▶ _Exercise prompt_: Among the lines below, restate word for word only those from the line with "- ScalarE: it" through the line with "3. The moved", with both end lines kept.

▶ _Material for the task_:
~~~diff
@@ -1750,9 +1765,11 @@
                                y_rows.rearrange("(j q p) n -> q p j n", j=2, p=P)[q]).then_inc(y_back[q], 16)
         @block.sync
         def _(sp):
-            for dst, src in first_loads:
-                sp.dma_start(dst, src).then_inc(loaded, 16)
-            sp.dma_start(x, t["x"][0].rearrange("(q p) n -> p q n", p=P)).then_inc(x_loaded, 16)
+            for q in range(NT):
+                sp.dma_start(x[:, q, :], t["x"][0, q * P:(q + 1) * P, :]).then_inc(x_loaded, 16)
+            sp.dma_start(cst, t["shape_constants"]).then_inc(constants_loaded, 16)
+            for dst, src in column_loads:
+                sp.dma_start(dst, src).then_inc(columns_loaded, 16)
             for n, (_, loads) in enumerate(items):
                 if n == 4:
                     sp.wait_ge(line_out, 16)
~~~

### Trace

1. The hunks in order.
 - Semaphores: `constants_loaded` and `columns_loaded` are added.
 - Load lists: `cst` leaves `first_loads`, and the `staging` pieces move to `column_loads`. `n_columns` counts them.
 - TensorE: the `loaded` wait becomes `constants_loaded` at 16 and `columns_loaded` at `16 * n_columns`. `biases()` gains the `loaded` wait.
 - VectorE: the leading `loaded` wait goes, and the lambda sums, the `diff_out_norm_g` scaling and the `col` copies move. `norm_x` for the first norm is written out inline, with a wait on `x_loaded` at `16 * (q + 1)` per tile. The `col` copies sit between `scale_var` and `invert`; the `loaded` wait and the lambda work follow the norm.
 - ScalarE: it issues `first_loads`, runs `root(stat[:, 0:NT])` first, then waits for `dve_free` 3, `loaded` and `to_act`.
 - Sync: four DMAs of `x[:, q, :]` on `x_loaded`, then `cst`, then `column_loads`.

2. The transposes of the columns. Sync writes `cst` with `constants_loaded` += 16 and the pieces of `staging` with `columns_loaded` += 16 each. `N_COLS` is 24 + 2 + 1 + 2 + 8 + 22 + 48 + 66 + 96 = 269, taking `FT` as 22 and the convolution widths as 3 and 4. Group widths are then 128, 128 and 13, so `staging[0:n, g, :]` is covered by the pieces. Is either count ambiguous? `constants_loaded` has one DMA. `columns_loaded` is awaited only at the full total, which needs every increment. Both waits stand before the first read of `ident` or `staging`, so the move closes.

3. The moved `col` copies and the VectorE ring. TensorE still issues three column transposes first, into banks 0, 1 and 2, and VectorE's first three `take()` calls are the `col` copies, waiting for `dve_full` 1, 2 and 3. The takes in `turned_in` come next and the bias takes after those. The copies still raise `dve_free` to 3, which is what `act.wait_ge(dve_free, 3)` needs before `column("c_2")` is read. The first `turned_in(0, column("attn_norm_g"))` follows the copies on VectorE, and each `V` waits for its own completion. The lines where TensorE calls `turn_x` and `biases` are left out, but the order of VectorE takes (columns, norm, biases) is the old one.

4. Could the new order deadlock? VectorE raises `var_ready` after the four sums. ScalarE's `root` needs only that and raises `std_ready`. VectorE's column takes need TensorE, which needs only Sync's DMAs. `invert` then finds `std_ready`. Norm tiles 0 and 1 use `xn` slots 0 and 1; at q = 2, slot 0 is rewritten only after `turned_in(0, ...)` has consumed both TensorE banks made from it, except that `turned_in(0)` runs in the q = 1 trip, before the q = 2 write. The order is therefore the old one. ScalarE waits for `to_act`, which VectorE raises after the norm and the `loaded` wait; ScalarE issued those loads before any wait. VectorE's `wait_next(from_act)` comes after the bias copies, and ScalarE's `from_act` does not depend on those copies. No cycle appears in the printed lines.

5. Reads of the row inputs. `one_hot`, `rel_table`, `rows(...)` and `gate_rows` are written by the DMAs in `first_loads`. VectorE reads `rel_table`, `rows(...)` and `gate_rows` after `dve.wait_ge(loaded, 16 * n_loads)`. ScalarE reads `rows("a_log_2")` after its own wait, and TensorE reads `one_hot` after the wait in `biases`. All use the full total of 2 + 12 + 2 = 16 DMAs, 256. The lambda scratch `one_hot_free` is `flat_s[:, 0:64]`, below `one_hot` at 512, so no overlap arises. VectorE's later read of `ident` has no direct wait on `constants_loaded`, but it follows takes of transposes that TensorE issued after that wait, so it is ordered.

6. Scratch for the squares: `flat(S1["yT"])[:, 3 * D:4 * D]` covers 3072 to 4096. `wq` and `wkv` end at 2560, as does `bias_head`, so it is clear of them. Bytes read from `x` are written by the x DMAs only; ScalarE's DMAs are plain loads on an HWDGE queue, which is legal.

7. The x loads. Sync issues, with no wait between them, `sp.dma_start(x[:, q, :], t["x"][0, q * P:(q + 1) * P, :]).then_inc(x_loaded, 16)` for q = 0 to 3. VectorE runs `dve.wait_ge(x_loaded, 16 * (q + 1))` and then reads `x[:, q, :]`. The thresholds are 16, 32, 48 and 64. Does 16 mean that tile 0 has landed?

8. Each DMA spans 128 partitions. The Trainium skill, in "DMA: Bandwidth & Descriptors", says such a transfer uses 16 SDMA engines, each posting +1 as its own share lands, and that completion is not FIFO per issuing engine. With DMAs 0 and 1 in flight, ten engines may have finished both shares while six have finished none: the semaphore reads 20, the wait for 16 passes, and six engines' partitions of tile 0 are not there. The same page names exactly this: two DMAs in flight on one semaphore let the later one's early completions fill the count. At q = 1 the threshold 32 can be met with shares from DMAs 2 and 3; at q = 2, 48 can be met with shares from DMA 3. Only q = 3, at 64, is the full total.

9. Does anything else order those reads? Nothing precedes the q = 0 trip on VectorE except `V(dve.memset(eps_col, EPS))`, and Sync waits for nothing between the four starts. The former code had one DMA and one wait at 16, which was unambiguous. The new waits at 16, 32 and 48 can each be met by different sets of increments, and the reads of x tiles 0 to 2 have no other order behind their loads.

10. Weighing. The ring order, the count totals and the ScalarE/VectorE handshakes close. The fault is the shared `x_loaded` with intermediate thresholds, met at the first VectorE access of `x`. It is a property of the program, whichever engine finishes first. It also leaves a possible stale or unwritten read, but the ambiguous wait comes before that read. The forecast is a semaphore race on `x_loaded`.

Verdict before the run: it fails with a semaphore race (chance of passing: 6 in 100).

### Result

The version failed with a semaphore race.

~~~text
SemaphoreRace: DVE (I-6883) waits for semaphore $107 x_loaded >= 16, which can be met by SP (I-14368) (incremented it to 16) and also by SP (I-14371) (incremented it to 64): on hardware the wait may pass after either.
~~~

▶ _Task response_:
 - ScalarE: it issues `first_loads`, runs `root(stat[:, 0:NT])` first, then waits for `dve_free` 3, `loaded` and `to_act`.
 - Sync: four DMAs of `x[:, q, :]` on `x_loaded`, then `cst`, then `column_loads`.

2. The transposes of the columns. Sync writes `cst` with `constants_loaded` += 16 and the pieces of `staging` with `columns_loaded` += 16 each. `N_COLS` is 24 + 2 + 1 + 2 + 8 + 22 + 48 + 66 + 96 = 269, taking `FT` as 22 and the convolution widths as 3 and 4. Group widths are then 128, 128 and 13, so `staging[0:n, g, :]` is covered by the pieces. Is either count ambiguous? `constants_loaded` has one DMA. `columns_loaded` is awaited only at the full total, which needs every increment. Both waits stand before the first read of `ident` or `staging`, so the move closes.

3. The moved `col` copies and the VectorE ring. TensorE still issues three column transposes first, into banks 0, 1 and 2, and VectorE's first three `take()` calls are the `col` copies, waiting for `dve_full` 1, 2 and 3. The takes in `turned_in` come next and the bias takes after those. The copies still raise `dve_free` to 3, which is what `act.wait_ge(dve_free, 3)` needs before `column("c_2")` is read. The first `turned_in(0, column("attn_norm_g"))` follows the copies on VectorE, and each `V` waits for its own completion. The lines where TensorE calls `turn_x` and `biases` are left out, but the order of VectorE takes (columns, norm, biases) is the old one.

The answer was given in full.